RECORD EXTRACTS
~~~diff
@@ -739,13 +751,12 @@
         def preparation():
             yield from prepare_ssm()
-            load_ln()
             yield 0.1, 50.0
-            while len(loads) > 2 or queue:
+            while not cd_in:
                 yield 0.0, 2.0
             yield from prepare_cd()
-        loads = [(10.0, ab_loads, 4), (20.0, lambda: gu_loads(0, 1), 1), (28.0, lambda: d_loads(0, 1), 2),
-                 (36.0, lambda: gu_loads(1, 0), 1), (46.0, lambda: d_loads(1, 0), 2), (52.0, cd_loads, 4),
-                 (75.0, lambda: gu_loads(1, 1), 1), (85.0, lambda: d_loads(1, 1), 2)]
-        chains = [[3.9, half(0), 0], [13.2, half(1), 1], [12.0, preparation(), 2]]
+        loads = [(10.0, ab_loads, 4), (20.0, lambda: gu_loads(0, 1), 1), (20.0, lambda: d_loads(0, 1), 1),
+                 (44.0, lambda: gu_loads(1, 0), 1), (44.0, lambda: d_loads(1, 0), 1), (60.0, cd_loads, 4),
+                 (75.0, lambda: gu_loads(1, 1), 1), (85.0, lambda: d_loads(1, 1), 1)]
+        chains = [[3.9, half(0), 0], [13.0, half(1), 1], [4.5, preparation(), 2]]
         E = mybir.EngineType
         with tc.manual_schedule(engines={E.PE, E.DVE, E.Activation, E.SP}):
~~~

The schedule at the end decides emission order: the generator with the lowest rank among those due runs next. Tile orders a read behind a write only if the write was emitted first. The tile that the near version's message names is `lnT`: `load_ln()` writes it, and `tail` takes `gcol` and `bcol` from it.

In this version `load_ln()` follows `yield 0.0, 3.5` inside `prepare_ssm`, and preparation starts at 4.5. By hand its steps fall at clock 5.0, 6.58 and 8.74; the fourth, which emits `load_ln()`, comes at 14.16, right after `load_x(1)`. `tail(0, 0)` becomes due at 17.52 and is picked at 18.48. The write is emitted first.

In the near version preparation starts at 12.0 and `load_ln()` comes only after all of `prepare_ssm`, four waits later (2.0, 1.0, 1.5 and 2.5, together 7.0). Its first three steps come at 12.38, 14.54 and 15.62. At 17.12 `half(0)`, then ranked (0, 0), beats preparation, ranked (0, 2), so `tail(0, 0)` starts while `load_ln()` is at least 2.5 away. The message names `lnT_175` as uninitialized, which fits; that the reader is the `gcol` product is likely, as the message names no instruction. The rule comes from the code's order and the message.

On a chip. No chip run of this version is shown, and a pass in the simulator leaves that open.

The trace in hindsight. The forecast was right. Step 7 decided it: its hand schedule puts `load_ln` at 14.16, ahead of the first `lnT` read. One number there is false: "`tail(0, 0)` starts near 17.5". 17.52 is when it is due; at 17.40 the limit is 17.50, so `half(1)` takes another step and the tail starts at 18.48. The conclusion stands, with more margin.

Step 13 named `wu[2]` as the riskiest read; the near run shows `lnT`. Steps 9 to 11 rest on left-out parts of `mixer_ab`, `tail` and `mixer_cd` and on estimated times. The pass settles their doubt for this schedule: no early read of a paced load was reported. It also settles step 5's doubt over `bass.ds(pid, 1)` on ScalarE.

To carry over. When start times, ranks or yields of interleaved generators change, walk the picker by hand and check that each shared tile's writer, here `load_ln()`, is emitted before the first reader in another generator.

EXERCISE DIRECTIONS
Line by line, reproduce the records above exactly.

EXERCISE ANSWER
~~~diff
@@ -739,13 +751,12 @@
         def preparation():
             yield from prepare_ssm()
-            load_ln()
             yield 0.1, 50.0
-            while len(loads) > 2 or queue:
+            while not cd_in:
                 yield 0.0, 2.0
             yield from prepare_cd()
-        loads = [(10.0, ab_loads, 4), (20.0, lambda: gu_loads(0, 1), 1), (28.0, lambda: d_loads(0, 1), 2),
-                 (36.0, lambda: gu_loads(1, 0), 1), (46.0, lambda: d_loads(1, 0), 2), (52.0, cd_loads, 4),
-                 (75.0, lambda: gu_loads(1, 1), 1), (85.0, lambda: d_loads(1, 1), 2)]
-        chains = [[3.9, half(0), 0], [13.2, half(1), 1], [12.0, preparation(), 2]]
+        loads = [(10.0, ab_loads, 4), (20.0, lambda: gu_loads(0, 1), 1), (20.0, lambda: d_loads(0, 1), 1),
+                 (44.0, lambda: gu_loads(1, 0), 1), (44.0, lambda: d_loads(1, 0), 1), (60.0, cd_loads, 4),
+                 (75.0, lambda: gu_loads(1, 1), 1), (85.0, lambda: d_loads(1, 1), 1)]
+        chains = [[3.9, half(0), 0], [13.0, half(1), 1], [4.5, preparation(), 2]]
         E = mybir.EngineType
         with tc.manual_schedule(engines={E.PE, E.DVE, E.Activation, E.SP}):
~~~

The schedule at the end decides emission order: the generator with the lowest rank among those due runs next. Tile orders a read behind a write only if the write was emitted first. The tile that the near version's message names is `lnT`: `load_ln()` writes it, and `tail` takes `gcol` and `bcol` from it.

In this version `load_ln()` follows `yield 0.0, 3.5` inside `prepare_ssm`, and preparation starts at 4.5. By hand its steps fall at clock 5.0, 6.58 and 8.74; the fourth, which emits `load_ln()`, comes at 14.16, right after `load_x(1)`. `tail(0, 0)` becomes due at 17.52 and is picked at 18.48. The write is emitted first.

In the near version preparation starts at 12.0 and `load_ln()` comes only after all of `prepare_ssm`, four waits later (2.0, 1.0, 1.5 and 2.5, together 7.0). Its first three steps come at 12.38, 14.54 and 15.62. At 17.12 `half(0)`, then ranked (0, 0), beats preparation, ranked (0, 2), so `tail(0, 0)` starts while `load_ln()` is at least 2.5 away. The message names `lnT_175` as uninitialized, which fits; that the reader is the `gcol` product is likely, as the message names no instruction. The rule comes from the code's order and the message.

On a chip. No chip run of this version is shown, and a pass in the simulator leaves that open.

The trace in hindsight. The forecast was right. Step 7 decided it: its hand schedule puts `load_ln` at 14.16, ahead of the first `lnT` read. One number there is false: "`tail(0, 0)` starts near 17.5". 17.52 is when it is due; at 17.40 the limit is 17.50, so `half(1)` takes another step and the tail starts at 18.48. The conclusion stands, with more margin.

Step 13 named `wu[2]` as the riskiest read; the near run shows `lnT`. Steps 9 to 11 rest on left-out parts of `mixer_ab`, `tail` and `mixer_cd` and on estimated times. The pass settles their doubt for this schedule: no early read of a paced load was reported. It also settles step 5's doubt over `bass.ds(pid, 1)` on ScalarE.

To carry over. When start times, ranks or yields of interleaved generators change, walk the picker by hand and check that each shared tile's writer, here `load_ln()`, is emitted before the first reader in another generator.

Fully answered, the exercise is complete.